▶ [Your task] Only one stretch of the records below should be repeated. It starts with the line containing "GRID_W = 64" and goes on through the line containing "ks = jax.random.split(key, 24)", exactly as written.

=== Section Start ===

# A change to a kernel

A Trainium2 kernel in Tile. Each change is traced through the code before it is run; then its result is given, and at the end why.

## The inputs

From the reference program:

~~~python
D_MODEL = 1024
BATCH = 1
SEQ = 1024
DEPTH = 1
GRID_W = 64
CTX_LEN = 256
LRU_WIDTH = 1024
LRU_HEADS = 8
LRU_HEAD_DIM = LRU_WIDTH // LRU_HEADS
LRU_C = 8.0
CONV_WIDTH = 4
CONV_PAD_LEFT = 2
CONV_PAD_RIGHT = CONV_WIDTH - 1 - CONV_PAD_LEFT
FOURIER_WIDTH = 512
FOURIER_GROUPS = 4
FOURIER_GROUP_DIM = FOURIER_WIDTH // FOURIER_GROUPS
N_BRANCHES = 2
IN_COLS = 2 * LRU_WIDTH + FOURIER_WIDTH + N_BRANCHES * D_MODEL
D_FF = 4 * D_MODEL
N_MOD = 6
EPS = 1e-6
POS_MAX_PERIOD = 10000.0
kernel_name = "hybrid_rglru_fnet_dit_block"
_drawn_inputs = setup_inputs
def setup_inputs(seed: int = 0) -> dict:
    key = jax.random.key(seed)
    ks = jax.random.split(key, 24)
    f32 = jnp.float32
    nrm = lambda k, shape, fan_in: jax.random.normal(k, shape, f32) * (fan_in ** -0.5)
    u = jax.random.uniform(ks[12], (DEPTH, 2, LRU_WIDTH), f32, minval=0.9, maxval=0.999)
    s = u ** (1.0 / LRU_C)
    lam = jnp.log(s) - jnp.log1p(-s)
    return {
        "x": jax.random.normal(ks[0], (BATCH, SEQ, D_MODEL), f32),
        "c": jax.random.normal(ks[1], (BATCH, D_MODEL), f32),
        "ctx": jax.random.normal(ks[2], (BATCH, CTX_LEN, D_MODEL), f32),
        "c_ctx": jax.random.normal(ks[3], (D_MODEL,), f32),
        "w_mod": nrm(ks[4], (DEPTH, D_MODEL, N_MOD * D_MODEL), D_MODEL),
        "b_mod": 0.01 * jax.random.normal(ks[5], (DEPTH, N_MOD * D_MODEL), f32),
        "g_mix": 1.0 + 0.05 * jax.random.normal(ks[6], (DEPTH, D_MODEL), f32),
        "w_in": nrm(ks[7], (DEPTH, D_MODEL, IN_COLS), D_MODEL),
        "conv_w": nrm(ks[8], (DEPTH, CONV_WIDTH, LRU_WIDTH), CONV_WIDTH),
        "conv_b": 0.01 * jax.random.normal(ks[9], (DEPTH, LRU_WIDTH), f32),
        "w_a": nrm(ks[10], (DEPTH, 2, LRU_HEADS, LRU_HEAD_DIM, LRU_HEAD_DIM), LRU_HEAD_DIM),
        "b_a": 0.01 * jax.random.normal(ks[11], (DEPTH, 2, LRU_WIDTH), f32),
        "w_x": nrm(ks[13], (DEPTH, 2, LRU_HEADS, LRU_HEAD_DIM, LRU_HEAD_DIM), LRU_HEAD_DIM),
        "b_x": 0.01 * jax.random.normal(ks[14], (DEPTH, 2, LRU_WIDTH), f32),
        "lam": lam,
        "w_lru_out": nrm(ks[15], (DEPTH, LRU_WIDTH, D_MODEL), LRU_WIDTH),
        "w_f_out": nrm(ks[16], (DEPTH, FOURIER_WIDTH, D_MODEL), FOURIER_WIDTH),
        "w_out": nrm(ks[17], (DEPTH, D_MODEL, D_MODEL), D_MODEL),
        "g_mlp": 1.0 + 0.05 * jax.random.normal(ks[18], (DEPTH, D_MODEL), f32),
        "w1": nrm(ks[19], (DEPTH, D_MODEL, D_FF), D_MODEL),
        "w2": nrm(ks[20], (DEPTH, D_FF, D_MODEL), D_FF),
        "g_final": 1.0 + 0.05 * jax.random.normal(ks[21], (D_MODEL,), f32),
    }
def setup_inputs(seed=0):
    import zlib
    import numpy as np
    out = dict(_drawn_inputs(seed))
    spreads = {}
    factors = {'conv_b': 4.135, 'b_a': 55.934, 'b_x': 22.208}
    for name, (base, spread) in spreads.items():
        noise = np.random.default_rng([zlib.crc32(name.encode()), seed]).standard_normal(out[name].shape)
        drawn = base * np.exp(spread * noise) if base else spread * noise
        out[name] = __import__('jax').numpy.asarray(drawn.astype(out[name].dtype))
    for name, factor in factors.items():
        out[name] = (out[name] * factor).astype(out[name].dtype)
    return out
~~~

=== Section End ===

▶ [Task result]
GRID_W = 64
CTX_LEN = 256
LRU_WIDTH = 1024
LRU_HEADS = 8
LRU_HEAD_DIM = LRU_WIDTH // LRU_HEADS
LRU_C = 8.0
CONV_WIDTH = 4
CONV_PAD_LEFT = 2
CONV_PAD_RIGHT = CONV_WIDTH - 1 - CONV_PAD_LEFT
FOURIER_WIDTH = 512
FOURIER_GROUPS = 4
FOURIER_GROUP_DIM = FOURIER_WIDTH // FOURIER_GROUPS
N_BRANCHES = 2
IN_COLS = 2 * LRU_WIDTH + FOURIER_WIDTH + N_BRANCHES * D_MODEL
D_FF = 4 * D_MODEL
N_MOD = 6
EPS = 1e-6
POS_MAX_PERIOD = 10000.0
kernel_name = "hybrid_rglru_fnet_dit_block"
_drawn_inputs = setup_inputs
def setup_inputs(seed: int = 0) -> dict:
    key = jax.random.key(seed)
    ks = jax.random.split(key, 24)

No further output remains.